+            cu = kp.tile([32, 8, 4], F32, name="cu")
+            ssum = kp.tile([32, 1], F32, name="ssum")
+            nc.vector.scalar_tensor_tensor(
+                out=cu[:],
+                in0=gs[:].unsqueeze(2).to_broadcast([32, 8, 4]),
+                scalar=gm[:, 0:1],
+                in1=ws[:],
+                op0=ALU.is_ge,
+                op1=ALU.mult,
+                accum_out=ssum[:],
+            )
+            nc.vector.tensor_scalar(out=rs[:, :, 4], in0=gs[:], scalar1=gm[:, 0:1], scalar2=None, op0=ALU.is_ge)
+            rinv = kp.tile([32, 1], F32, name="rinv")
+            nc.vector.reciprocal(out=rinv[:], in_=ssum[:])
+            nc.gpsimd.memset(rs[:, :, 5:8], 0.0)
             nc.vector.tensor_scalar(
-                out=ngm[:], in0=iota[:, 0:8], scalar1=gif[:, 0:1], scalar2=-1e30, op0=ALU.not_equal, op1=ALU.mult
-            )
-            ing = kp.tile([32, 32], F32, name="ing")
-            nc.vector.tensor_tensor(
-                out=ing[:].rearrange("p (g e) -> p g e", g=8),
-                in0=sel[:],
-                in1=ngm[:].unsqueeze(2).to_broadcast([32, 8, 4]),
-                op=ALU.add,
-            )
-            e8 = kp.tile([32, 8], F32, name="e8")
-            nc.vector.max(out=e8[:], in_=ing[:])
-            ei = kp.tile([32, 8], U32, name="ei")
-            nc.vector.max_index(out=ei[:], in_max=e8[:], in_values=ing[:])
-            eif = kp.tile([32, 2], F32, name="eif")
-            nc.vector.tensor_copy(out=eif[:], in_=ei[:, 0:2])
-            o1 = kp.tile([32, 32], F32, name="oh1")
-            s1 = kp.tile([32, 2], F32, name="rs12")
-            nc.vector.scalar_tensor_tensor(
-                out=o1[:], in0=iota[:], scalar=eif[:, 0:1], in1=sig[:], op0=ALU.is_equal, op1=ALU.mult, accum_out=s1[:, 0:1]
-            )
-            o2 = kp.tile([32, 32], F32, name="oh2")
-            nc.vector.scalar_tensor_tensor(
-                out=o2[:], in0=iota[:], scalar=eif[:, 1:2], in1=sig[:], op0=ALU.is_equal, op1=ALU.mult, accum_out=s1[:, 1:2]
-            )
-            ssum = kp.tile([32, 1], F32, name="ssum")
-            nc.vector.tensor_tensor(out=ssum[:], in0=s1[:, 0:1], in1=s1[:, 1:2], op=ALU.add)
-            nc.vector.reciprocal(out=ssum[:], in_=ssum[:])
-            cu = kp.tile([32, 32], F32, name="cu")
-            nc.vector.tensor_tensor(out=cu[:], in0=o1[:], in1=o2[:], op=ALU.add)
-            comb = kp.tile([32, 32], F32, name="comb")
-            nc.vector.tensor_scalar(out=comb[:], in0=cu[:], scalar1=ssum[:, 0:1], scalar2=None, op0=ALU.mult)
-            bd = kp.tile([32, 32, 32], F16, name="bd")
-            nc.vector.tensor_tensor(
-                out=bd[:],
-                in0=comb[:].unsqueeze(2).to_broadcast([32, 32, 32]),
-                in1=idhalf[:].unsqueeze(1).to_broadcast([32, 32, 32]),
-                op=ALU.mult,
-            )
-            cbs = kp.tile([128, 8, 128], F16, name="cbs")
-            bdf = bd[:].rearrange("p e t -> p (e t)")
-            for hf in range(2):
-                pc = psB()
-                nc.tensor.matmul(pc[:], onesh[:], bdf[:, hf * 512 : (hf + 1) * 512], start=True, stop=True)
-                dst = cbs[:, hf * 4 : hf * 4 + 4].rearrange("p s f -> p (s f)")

******************************

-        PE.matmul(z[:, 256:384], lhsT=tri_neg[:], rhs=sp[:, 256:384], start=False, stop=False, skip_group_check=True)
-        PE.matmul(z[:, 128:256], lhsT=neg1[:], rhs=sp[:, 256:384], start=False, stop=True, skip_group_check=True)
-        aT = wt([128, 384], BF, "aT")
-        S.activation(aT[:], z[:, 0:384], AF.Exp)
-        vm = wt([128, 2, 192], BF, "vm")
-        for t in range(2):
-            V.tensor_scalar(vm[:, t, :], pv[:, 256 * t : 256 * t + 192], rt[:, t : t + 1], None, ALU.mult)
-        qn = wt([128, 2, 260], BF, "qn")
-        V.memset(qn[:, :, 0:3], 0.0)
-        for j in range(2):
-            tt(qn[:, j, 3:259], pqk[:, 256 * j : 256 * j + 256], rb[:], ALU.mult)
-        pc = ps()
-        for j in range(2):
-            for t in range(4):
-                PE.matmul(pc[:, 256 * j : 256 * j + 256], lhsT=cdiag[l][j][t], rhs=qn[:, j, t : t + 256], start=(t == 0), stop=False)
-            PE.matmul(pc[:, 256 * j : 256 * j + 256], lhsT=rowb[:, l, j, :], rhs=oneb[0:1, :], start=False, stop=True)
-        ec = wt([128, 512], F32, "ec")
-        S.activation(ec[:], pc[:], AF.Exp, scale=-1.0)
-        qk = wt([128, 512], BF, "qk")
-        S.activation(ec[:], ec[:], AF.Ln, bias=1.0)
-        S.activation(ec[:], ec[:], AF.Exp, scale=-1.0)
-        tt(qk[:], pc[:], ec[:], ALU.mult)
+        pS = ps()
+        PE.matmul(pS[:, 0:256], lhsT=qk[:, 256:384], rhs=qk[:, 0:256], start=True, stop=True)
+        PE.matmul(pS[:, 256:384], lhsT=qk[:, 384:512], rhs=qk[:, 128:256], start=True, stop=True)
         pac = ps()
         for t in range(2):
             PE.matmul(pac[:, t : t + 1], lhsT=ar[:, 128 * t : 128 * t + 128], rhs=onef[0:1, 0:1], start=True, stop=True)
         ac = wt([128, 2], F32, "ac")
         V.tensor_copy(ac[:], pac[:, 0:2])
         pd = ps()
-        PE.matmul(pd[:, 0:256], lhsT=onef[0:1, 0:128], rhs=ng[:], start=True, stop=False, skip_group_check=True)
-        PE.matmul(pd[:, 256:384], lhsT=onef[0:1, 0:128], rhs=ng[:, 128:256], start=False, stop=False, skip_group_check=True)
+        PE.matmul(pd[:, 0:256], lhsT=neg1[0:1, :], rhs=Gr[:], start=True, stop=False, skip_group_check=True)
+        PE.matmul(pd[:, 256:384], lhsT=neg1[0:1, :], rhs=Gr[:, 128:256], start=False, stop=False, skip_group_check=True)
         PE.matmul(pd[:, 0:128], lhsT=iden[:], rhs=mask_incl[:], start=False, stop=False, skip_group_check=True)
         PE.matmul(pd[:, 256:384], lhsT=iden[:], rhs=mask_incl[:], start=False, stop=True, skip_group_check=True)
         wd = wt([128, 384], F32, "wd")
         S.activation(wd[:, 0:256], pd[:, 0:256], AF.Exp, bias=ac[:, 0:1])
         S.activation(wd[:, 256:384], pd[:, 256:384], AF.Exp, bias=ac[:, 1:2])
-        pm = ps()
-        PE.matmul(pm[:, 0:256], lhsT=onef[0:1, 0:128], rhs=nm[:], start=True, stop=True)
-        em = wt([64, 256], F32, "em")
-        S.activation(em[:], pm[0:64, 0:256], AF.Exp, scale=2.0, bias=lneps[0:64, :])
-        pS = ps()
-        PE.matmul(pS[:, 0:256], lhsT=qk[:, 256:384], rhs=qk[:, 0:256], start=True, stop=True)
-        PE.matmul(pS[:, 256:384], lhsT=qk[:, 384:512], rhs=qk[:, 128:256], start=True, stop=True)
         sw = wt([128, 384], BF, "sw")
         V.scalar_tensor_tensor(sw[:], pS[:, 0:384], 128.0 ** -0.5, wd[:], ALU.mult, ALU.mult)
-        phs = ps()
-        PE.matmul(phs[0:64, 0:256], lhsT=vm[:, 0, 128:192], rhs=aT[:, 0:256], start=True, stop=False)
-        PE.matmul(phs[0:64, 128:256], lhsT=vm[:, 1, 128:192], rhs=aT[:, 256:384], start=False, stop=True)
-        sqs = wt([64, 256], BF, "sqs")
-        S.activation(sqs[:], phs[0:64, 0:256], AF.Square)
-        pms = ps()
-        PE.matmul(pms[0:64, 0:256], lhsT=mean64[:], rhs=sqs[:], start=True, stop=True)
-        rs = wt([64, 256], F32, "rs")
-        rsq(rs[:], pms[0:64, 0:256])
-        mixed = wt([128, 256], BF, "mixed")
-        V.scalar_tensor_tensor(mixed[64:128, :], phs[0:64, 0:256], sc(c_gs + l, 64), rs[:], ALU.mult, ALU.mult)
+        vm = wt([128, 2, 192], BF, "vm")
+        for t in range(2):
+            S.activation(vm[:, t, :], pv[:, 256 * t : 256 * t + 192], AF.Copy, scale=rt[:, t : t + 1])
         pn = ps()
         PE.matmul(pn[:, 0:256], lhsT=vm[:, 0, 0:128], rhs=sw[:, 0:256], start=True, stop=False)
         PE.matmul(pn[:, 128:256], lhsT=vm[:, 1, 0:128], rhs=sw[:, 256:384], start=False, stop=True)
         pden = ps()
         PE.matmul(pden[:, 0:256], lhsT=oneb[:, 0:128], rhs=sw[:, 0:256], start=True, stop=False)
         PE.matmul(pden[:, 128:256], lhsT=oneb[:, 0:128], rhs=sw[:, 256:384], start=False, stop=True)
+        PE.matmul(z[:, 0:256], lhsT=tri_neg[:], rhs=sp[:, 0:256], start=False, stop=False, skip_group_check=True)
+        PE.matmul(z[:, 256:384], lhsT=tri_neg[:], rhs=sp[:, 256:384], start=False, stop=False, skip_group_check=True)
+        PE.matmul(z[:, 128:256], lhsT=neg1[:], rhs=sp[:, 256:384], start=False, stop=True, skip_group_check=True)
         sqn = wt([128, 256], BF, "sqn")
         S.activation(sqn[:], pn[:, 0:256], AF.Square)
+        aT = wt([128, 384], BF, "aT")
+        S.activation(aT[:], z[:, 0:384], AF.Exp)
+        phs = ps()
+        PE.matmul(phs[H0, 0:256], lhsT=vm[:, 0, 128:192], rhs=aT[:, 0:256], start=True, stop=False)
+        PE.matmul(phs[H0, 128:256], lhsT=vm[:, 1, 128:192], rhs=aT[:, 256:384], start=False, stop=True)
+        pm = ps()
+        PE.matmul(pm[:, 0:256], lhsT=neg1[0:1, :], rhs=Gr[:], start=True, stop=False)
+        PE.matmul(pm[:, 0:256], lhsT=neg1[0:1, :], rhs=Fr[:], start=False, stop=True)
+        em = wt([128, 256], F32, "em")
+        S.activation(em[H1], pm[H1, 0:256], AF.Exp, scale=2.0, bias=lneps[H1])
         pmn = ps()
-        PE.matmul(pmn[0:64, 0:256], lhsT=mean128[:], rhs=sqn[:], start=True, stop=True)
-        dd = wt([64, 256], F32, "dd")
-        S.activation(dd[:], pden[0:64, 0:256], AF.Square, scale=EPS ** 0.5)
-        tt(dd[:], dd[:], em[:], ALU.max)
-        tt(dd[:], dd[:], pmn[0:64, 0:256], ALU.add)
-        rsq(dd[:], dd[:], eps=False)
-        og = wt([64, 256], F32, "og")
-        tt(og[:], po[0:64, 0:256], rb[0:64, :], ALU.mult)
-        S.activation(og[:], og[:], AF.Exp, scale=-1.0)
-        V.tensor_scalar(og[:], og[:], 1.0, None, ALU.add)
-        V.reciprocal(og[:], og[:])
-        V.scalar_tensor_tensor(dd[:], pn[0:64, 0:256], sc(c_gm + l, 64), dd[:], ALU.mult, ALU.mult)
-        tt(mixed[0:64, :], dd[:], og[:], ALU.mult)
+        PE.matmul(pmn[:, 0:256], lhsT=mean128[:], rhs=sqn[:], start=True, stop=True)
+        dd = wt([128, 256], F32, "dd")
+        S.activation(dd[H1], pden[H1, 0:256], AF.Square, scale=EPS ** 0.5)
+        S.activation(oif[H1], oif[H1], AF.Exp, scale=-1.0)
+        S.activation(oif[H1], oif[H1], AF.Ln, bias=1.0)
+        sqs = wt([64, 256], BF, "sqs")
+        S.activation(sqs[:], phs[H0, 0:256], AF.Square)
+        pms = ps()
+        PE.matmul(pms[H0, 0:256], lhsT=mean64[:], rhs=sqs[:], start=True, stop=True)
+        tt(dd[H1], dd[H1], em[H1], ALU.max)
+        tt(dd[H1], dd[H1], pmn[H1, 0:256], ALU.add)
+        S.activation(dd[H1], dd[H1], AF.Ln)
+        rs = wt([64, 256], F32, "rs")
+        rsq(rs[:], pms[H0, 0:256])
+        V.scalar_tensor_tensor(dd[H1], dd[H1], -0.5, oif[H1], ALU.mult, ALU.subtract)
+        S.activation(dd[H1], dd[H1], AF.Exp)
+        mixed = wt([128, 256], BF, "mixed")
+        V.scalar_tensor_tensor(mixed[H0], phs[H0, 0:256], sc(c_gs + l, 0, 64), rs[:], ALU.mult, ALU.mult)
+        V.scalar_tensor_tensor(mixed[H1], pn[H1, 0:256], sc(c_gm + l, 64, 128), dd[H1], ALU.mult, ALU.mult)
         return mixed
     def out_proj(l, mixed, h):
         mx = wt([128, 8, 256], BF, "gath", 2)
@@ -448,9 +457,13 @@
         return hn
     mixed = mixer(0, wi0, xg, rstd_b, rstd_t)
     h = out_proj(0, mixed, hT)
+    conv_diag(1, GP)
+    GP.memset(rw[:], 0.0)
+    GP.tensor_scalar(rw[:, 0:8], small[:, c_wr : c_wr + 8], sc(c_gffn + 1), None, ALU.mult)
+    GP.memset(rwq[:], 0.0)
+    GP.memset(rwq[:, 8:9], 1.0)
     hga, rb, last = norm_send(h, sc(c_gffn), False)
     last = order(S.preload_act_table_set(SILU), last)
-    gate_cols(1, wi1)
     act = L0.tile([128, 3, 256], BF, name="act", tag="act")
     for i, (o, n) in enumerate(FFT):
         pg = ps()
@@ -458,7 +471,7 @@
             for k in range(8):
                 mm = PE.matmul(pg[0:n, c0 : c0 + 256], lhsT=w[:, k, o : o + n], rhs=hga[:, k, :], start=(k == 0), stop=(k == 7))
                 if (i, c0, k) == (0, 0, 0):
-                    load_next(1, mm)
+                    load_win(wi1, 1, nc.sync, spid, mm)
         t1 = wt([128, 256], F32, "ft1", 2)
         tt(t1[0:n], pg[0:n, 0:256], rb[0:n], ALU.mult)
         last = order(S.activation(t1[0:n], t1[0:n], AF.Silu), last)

******************************

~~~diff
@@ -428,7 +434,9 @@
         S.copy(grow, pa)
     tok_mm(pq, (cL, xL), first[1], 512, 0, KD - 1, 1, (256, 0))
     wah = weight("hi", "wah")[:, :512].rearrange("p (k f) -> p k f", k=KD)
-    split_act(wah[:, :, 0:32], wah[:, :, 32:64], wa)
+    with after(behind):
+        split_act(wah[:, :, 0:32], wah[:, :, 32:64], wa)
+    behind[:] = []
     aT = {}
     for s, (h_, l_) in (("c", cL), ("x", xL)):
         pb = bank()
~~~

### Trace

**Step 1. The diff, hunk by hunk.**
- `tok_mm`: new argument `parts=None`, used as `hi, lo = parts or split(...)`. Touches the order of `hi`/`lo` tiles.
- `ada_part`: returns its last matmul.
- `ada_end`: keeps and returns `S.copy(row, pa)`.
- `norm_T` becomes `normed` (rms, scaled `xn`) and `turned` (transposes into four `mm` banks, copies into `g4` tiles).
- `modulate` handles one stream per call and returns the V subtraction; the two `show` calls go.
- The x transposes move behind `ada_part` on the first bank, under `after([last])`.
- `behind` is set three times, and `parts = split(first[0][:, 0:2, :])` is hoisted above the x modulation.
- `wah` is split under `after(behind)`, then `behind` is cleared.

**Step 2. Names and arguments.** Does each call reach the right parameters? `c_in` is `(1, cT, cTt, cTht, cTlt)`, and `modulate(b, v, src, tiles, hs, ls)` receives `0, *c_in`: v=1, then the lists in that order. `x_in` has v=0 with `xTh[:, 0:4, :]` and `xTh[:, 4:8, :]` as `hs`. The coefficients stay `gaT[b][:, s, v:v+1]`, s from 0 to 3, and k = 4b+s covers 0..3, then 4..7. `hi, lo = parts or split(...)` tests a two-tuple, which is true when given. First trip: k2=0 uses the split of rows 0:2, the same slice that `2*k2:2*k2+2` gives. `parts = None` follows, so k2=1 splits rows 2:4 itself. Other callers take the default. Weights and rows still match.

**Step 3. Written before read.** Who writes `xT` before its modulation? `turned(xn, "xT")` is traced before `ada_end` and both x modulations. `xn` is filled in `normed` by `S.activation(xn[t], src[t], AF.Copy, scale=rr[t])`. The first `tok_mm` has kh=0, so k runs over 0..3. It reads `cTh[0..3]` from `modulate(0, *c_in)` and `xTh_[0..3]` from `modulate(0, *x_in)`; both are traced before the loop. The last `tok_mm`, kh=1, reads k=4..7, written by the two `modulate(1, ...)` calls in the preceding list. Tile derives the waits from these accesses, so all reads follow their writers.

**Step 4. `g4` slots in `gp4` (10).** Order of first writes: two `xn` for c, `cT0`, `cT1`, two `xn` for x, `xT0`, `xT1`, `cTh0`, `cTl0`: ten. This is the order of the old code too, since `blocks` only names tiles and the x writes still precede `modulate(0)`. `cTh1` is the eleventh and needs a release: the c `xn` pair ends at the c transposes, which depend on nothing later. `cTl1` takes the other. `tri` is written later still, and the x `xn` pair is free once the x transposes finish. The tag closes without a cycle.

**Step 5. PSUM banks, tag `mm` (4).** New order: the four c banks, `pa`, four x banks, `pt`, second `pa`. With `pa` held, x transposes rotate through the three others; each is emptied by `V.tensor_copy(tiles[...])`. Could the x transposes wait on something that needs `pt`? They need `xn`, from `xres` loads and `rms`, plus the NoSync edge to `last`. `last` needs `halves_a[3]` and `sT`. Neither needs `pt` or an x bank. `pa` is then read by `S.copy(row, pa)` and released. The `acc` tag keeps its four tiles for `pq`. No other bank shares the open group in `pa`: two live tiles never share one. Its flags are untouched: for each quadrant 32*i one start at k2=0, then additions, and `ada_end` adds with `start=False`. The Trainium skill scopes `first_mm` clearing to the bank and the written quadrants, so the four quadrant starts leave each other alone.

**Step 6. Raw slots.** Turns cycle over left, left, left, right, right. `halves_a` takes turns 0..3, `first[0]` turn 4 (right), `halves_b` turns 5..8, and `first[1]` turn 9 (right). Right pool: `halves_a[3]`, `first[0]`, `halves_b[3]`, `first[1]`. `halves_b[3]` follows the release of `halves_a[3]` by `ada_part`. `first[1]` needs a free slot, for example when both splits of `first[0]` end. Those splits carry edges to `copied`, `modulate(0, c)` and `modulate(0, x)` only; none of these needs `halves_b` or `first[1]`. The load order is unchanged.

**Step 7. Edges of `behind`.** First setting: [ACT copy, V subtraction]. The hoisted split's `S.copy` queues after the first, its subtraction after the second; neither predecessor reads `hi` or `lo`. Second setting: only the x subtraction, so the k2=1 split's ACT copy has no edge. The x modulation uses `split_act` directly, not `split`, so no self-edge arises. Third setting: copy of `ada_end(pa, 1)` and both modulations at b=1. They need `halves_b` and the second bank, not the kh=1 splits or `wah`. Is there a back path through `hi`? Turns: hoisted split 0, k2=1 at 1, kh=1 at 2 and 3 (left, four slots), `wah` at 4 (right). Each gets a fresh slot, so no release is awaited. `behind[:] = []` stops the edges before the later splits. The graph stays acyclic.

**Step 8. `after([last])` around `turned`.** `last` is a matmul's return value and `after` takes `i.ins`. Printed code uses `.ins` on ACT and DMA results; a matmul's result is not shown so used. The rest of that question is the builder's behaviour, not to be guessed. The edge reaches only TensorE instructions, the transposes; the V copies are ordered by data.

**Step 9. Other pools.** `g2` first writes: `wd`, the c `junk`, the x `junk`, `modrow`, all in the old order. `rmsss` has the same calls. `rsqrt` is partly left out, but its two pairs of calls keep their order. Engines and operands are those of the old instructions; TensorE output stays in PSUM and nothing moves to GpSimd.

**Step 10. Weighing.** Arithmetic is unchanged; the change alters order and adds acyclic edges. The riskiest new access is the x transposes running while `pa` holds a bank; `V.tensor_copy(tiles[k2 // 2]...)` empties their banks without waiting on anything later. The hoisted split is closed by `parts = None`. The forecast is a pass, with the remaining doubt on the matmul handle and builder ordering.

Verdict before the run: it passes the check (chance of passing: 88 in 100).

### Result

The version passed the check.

******************************

▶ [Assigned task] Locate all lines in the listing above with the word "unchanged". Copy them.

▶ [Answer box]
**Step 6. Raw slots.** Turns cycle over left, left, left, right, right. `halves_a` takes turns 0..3, `first[0]` turn 4 (right), `halves_b` turns 5..8, and `first[1]` turn 9 (right). Right pool: `halves_a[3]`, `first[0]`, `halves_b[3]`, `first[1]`. `halves_b[3]` follows the release of `halves_a[3]` by `ada_part`. `first[1]` needs a free slot, for example when both splits of `first[0]` end. Those splits carry edges to `copied`, `modulate(0, c)` and `modulate(0, x)` only; none of these needs `halves_b` or `first[1]`. The load order is unchanged.
**Step 10. Weighing.** Arithmetic is unchanged; the change alters order and adds acyclic edges. The riskiest new access is the x transposes running while `pa` holds a bank; `V.tensor_copy(tiles[k2 // 2]...)` empties their banks without waiting on anything later. The hoisted split is closed by `parts = None`. The forecast is a pass, with the remaining doubt on the matmul handle and builder ordering.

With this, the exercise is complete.